The result should be every line that contains the word "cols", taken from the material.

--- INPUT DATA Enclosed Below ---

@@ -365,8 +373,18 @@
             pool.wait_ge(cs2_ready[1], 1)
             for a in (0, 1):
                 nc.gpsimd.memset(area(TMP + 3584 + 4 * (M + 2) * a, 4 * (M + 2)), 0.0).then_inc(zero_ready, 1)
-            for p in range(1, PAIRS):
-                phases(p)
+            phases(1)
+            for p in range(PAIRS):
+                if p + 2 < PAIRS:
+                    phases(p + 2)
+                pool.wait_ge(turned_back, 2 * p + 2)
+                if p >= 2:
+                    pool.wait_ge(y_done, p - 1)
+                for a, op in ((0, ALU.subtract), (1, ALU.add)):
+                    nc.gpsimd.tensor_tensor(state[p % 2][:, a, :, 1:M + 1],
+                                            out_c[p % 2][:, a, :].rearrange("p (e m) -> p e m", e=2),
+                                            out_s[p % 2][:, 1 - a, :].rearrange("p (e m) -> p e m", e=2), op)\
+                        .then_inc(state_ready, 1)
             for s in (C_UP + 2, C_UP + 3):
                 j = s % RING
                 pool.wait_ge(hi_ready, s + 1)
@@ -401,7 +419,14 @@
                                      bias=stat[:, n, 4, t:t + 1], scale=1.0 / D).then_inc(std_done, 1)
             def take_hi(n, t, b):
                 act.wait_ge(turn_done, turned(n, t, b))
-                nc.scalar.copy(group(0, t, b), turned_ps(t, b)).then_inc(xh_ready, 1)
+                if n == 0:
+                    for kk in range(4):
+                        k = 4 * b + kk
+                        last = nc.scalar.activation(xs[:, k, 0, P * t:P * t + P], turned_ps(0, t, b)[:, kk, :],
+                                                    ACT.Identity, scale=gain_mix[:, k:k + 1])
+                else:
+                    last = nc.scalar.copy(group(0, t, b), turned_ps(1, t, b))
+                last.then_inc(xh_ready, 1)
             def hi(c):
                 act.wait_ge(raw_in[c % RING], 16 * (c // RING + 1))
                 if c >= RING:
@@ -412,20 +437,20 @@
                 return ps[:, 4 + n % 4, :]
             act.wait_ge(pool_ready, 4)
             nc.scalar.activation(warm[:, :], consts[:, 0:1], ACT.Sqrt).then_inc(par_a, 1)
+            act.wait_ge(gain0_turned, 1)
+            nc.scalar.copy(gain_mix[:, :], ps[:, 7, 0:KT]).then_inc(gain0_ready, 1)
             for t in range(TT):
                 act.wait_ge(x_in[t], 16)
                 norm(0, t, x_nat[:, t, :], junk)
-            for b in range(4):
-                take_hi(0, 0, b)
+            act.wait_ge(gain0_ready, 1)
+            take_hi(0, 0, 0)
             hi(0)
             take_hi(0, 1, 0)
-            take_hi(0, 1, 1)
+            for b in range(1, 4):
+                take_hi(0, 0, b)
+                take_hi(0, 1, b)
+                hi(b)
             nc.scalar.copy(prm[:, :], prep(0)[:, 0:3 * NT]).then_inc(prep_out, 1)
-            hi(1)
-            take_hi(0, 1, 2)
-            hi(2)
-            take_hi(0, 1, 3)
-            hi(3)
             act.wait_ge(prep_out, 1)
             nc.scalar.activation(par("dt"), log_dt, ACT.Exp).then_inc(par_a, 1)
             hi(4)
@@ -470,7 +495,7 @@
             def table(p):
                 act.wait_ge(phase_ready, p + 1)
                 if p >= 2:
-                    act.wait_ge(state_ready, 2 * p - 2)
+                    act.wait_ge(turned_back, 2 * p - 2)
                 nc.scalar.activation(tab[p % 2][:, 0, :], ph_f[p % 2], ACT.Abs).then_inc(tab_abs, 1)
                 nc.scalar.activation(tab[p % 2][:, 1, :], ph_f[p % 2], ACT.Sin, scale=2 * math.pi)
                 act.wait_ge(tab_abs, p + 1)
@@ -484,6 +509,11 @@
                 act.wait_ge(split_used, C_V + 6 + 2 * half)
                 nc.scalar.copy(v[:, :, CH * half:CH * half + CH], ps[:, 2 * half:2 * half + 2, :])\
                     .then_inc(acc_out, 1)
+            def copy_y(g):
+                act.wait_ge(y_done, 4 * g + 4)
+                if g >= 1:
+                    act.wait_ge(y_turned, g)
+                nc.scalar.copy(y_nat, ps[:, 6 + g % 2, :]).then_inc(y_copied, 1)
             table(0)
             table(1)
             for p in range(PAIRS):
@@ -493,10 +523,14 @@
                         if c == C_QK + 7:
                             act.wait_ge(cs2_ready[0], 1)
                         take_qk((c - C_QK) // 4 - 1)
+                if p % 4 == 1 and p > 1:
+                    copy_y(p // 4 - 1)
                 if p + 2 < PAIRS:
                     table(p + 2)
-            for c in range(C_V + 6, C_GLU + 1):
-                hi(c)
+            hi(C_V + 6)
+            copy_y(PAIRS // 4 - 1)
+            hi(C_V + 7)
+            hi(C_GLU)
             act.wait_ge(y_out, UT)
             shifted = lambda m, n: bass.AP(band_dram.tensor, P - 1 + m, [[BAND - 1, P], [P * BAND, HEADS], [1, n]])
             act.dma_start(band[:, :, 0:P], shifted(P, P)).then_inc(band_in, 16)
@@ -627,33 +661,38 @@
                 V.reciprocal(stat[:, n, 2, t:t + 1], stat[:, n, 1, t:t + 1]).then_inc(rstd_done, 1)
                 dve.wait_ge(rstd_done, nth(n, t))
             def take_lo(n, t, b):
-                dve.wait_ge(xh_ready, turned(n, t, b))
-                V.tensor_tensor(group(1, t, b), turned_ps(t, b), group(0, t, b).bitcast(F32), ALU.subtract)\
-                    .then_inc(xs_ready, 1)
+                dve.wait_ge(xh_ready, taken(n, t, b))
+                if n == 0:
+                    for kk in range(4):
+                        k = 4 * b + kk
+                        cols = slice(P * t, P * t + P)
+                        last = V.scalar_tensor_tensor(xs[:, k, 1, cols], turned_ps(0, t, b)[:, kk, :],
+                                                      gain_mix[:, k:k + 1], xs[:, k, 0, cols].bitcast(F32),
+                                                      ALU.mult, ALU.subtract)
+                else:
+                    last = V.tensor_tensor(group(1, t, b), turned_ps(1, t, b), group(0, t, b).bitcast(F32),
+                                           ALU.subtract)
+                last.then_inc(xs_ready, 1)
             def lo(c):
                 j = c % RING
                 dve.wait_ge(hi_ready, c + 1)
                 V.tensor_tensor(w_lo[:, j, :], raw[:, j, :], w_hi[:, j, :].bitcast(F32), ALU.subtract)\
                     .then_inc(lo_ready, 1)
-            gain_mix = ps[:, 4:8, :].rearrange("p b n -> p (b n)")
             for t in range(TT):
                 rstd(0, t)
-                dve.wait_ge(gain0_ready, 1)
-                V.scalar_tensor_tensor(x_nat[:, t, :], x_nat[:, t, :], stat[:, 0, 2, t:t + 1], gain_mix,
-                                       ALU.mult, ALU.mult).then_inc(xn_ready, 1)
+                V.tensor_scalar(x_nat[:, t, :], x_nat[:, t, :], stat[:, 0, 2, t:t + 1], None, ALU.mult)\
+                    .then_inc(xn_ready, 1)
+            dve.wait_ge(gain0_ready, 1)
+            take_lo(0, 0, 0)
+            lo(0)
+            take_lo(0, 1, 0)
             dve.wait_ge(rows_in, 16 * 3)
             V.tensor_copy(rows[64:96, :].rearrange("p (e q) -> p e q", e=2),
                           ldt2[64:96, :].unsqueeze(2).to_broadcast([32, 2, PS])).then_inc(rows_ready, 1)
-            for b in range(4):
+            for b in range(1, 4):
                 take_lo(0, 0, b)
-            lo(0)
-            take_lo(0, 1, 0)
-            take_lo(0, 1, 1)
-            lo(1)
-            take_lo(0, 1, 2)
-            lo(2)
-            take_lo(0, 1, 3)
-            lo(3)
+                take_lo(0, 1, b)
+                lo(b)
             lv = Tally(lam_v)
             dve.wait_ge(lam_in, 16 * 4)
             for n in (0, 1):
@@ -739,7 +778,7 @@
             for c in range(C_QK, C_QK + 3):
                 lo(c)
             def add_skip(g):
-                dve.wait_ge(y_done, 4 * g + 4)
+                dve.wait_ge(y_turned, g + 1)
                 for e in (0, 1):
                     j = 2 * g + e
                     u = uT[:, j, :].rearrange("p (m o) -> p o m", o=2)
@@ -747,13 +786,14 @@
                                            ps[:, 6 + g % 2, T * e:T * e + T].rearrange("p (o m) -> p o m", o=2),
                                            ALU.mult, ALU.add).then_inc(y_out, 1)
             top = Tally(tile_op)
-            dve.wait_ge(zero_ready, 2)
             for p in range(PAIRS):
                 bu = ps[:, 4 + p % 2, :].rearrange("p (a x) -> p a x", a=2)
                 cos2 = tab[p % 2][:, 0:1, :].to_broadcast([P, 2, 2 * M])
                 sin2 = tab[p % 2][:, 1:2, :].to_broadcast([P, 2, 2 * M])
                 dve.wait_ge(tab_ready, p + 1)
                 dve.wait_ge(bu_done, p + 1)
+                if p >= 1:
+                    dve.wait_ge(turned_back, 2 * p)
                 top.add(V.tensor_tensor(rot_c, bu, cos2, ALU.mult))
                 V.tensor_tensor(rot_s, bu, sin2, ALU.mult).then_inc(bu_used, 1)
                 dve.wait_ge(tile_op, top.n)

--- End of Enclosed INPUT DATA ---

## SOLUTION TO THE PROBLEM
+                        cols = slice(P * t, P * t + P)
+                        last = V.scalar_tensor_tensor(xs[:, k, 1, cols], turned_ps(0, t, b)[:, kk, :],
+                                                      gain_mix[:, k:k + 1], xs[:, k, 0, cols].bitcast(F32),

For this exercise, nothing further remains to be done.